• **WHAT YOU ARE ASKED TO DO**
From the first line to the last, print the data exactly as written.

== ENTRIES SUPPLIED ==

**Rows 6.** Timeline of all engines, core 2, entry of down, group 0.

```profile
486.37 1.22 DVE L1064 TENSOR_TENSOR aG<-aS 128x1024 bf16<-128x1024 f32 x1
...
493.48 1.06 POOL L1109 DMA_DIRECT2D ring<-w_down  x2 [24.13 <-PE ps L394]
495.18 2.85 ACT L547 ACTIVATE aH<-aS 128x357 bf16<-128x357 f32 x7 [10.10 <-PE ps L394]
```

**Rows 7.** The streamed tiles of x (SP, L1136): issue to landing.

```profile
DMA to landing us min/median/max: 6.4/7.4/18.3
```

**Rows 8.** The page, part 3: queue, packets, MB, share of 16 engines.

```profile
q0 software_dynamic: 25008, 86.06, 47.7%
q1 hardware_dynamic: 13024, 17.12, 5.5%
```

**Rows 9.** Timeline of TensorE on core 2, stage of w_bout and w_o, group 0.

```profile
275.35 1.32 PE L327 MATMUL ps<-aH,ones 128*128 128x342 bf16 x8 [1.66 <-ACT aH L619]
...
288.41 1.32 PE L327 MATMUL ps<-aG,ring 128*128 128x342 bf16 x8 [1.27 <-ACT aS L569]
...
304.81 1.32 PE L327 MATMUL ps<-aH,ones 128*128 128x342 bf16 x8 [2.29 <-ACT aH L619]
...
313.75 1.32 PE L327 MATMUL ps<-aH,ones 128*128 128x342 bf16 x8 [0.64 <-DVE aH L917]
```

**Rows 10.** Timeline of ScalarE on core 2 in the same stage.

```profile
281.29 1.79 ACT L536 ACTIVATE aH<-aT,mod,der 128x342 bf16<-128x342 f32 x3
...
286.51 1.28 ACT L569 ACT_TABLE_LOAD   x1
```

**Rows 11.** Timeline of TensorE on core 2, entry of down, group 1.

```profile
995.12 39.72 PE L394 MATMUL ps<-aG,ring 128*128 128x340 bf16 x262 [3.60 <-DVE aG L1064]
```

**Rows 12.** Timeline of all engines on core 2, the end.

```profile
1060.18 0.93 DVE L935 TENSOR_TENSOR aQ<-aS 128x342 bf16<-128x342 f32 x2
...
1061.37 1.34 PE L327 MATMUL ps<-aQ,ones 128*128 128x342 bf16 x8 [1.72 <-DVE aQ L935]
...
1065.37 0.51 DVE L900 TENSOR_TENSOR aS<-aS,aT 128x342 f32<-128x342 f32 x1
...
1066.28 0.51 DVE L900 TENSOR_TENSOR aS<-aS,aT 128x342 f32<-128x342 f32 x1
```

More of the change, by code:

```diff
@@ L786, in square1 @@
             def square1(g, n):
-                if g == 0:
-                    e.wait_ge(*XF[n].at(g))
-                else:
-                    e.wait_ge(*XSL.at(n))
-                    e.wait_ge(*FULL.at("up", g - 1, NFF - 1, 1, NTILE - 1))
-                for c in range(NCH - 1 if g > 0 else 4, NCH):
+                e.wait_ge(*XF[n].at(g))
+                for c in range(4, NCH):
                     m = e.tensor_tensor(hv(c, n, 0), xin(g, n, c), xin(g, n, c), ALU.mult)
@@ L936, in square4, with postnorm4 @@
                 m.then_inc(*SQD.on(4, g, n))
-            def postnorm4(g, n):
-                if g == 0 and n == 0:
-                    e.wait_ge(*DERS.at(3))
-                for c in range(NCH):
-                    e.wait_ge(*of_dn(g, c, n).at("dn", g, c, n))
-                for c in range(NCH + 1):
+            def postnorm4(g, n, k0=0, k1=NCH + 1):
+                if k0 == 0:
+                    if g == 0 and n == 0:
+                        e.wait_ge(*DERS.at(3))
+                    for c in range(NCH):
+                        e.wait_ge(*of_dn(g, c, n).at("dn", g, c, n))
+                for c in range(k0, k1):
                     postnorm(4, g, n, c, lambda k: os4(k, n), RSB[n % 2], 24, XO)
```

===

• **RESULT FOR THIS EXERCISE**
**Rows 6.** Timeline of all engines, core 2, entry of down, group 0.

```profile
486.37 1.22 DVE L1064 TENSOR_TENSOR aG<-aS 128x1024 bf16<-128x1024 f32 x1
...
493.48 1.06 POOL L1109 DMA_DIRECT2D ring<-w_down  x2 [24.13 <-PE ps L394]
495.18 2.85 ACT L547 ACTIVATE aH<-aS 128x357 bf16<-128x357 f32 x7 [10.10 <-PE ps L394]
```

**Rows 7.** The streamed tiles of x (SP, L1136): issue to landing.

```profile
DMA to landing us min/median/max: 6.4/7.4/18.3
```

**Rows 8.** The page, part 3: queue, packets, MB, share of 16 engines.

```profile
q0 software_dynamic: 25008, 86.06, 47.7%
q1 hardware_dynamic: 13024, 17.12, 5.5%
```

**Rows 9.** Timeline of TensorE on core 2, stage of w_bout and w_o, group 0.

```profile
275.35 1.32 PE L327 MATMUL ps<-aH,ones 128*128 128x342 bf16 x8 [1.66 <-ACT aH L619]
...
288.41 1.32 PE L327 MATMUL ps<-aG,ring 128*128 128x342 bf16 x8 [1.27 <-ACT aS L569]
...
304.81 1.32 PE L327 MATMUL ps<-aH,ones 128*128 128x342 bf16 x8 [2.29 <-ACT aH L619]
...
313.75 1.32 PE L327 MATMUL ps<-aH,ones 128*128 128x342 bf16 x8 [0.64 <-DVE aH L917]
```

**Rows 10.** Timeline of ScalarE on core 2 in the same stage.

```profile
281.29 1.79 ACT L536 ACTIVATE aH<-aT,mod,der 128x342 bf16<-128x342 f32 x3
...
286.51 1.28 ACT L569 ACT_TABLE_LOAD   x1
```

**Rows 11.** Timeline of TensorE on core 2, entry of down, group 1.

```profile
995.12 39.72 PE L394 MATMUL ps<-aG,ring 128*128 128x340 bf16 x262 [3.60 <-DVE aG L1064]
```

**Rows 12.** Timeline of all engines on core 2, the end.

```profile
1060.18 0.93 DVE L935 TENSOR_TENSOR aQ<-aS 128x342 bf16<-128x342 f32 x2
...
1061.37 1.34 PE L327 MATMUL ps<-aQ,ones 128*128 128x342 bf16 x8 [1.72 <-DVE aQ L935]
...
1065.37 0.51 DVE L900 TENSOR_TENSOR aS<-aS,aT 128x342 f32<-128x342 f32 x1
...
1066.28 0.51 DVE L900 TENSOR_TENSOR aS<-aS,aT 128x342 f32<-128x342 f32 x1
```

More of the change, by code:

```diff
@@ L786, in square1 @@
             def square1(g, n):
-                if g == 0:
-                    e.wait_ge(*XF[n].at(g))
-                else:
-                    e.wait_ge(*XSL.at(n))
-                    e.wait_ge(*FULL.at("up", g - 1, NFF - 1, 1, NTILE - 1))
-                for c in range(NCH - 1 if g > 0 else 4, NCH):
+                e.wait_ge(*XF[n].at(g))
+                for c in range(4, NCH):
                     m = e.tensor_tensor(hv(c, n, 0), xin(g, n, c), xin(g, n, c), ALU.mult)
@@ L936, in square4, with postnorm4 @@
                 m.then_inc(*SQD.on(4, g, n))
-            def postnorm4(g, n):
-                if g == 0 and n == 0:
-                    e.wait_ge(*DERS.at(3))
-                for c in range(NCH):
-                    e.wait_ge(*of_dn(g, c, n).at("dn", g, c, n))
-                for c in range(NCH + 1):
+            def postnorm4(g, n, k0=0, k1=NCH + 1):
+                if k0 == 0:
+                    if g == 0 and n == 0:
+                        e.wait_ge(*DERS.at(3))
+                    for c in range(NCH):
+                        e.wait_ge(*of_dn(g, c, n).at("dn", g, c, n))
+                for c in range(k0, k1):
                     postnorm(4, g, n, c, lambda k: os4(k, n), RSB[n % 2], 24, XO)
```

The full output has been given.